**What you have to do:**
Restate the data below word for word, keeping each line intact.

☆ ☆ ☆ ☆

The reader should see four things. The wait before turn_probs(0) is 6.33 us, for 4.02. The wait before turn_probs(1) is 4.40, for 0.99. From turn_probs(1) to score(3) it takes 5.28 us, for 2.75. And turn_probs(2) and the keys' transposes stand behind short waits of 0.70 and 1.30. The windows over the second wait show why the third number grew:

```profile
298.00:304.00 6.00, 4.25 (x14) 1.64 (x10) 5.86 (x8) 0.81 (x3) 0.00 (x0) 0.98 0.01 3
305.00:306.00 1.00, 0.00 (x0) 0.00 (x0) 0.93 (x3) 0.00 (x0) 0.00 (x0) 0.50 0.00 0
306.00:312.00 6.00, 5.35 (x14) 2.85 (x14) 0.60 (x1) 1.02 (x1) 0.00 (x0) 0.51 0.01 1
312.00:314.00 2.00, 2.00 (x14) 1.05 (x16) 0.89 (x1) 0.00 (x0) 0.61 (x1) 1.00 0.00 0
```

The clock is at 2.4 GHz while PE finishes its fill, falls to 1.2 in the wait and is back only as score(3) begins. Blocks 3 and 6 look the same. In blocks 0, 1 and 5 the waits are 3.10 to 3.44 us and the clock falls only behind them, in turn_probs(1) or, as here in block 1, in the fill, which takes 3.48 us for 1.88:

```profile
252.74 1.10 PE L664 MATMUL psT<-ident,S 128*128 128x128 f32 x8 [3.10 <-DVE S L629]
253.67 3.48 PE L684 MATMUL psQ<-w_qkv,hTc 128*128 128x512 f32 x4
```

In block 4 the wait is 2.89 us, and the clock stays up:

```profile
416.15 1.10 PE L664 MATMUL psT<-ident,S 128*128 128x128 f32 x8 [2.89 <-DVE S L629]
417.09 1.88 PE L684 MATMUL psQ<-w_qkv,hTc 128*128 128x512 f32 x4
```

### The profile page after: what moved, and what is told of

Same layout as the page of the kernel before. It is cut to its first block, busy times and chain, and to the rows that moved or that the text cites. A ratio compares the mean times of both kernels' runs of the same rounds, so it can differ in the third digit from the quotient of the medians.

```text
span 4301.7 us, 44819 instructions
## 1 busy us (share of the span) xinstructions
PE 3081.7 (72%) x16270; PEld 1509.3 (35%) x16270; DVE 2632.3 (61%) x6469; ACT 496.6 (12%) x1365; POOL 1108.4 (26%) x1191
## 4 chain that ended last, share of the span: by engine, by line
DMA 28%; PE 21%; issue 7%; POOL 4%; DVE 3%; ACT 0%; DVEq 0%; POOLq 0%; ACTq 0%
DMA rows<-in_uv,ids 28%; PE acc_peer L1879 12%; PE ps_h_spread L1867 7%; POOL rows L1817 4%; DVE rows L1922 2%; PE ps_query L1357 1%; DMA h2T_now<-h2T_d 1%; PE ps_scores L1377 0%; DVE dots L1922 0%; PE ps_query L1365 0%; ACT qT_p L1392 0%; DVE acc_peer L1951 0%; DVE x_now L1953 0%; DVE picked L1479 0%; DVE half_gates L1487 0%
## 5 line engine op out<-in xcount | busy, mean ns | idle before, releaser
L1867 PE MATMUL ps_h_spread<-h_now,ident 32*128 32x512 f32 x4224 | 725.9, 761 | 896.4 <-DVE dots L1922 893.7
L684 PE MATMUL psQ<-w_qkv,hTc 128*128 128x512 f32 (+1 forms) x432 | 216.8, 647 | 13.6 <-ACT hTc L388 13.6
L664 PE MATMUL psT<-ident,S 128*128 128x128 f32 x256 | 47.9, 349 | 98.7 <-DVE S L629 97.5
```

☆ ☆ ☆ ☆

**Completed exercise:**
The reader should see four things. The wait before turn_probs(0) is 6.33 us, for 4.02. The wait before turn_probs(1) is 4.40, for 0.99. From turn_probs(1) to score(3) it takes 5.28 us, for 2.75. And turn_probs(2) and the keys' transposes stand behind short waits of 0.70 and 1.30. The windows over the second wait show why the third number grew:

```profile
298.00:304.00 6.00, 4.25 (x14) 1.64 (x10) 5.86 (x8) 0.81 (x3) 0.00 (x0) 0.98 0.01 3
305.00:306.00 1.00, 0.00 (x0) 0.00 (x0) 0.93 (x3) 0.00 (x0) 0.00 (x0) 0.50 0.00 0
306.00:312.00 6.00, 5.35 (x14) 2.85 (x14) 0.60 (x1) 1.02 (x1) 0.00 (x0) 0.51 0.01 1
312.00:314.00 2.00, 2.00 (x14) 1.05 (x16) 0.89 (x1) 0.00 (x0) 0.61 (x1) 1.00 0.00 0
```

The clock is at 2.4 GHz while PE finishes its fill, falls to 1.2 in the wait and is back only as score(3) begins. Blocks 3 and 6 look the same. In blocks 0, 1 and 5 the waits are 3.10 to 3.44 us and the clock falls only behind them, in turn_probs(1) or, as here in block 1, in the fill, which takes 3.48 us for 1.88:

```profile
252.74 1.10 PE L664 MATMUL psT<-ident,S 128*128 128x128 f32 x8 [3.10 <-DVE S L629]
253.67 3.48 PE L684 MATMUL psQ<-w_qkv,hTc 128*128 128x512 f32 x4
```

In block 4 the wait is 2.89 us, and the clock stays up:

```profile
416.15 1.10 PE L664 MATMUL psT<-ident,S 128*128 128x128 f32 x8 [2.89 <-DVE S L629]
417.09 1.88 PE L684 MATMUL psQ<-w_qkv,hTc 128*128 128x512 f32 x4
```

### The profile page after: what moved, and what is told of

Same layout as the page of the kernel before. It is cut to its first block, busy times and chain, and to the rows that moved or that the text cites. A ratio compares the mean times of both kernels' runs of the same rounds, so it can differ in the third digit from the quotient of the medians.

```text
span 4301.7 us, 44819 instructions
## 1 busy us (share of the span) xinstructions
PE 3081.7 (72%) x16270; PEld 1509.3 (35%) x16270; DVE 2632.3 (61%) x6469; ACT 496.6 (12%) x1365; POOL 1108.4 (26%) x1191
## 4 chain that ended last, share of the span: by engine, by line
DMA 28%; PE 21%; issue 7%; POOL 4%; DVE 3%; ACT 0%; DVEq 0%; POOLq 0%; ACTq 0%
DMA rows<-in_uv,ids 28%; PE acc_peer L1879 12%; PE ps_h_spread L1867 7%; POOL rows L1817 4%; DVE rows L1922 2%; PE ps_query L1357 1%; DMA h2T_now<-h2T_d 1%; PE ps_scores L1377 0%; DVE dots L1922 0%; PE ps_query L1365 0%; ACT qT_p L1392 0%; DVE acc_peer L1951 0%; DVE x_now L1953 0%; DVE picked L1479 0%; DVE half_gates L1487 0%
## 5 line engine op out<-in xcount | busy, mean ns | idle before, releaser
L1867 PE MATMUL ps_h_spread<-h_now,ident 32*128 32x512 f32 x4224 | 725.9, 761 | 896.4 <-DVE dots L1922 893.7
L684 PE MATMUL psQ<-w_qkv,hTc 128*128 128x512 f32 (+1 forms) x432 | 216.8, 647 | 13.6 <-ACT hTc L388 13.6
L664 PE MATMUL psT<-ident,S 128*128 128x128 f32 x256 | 47.9, 349 | 98.7 <-DVE S L629 97.5
```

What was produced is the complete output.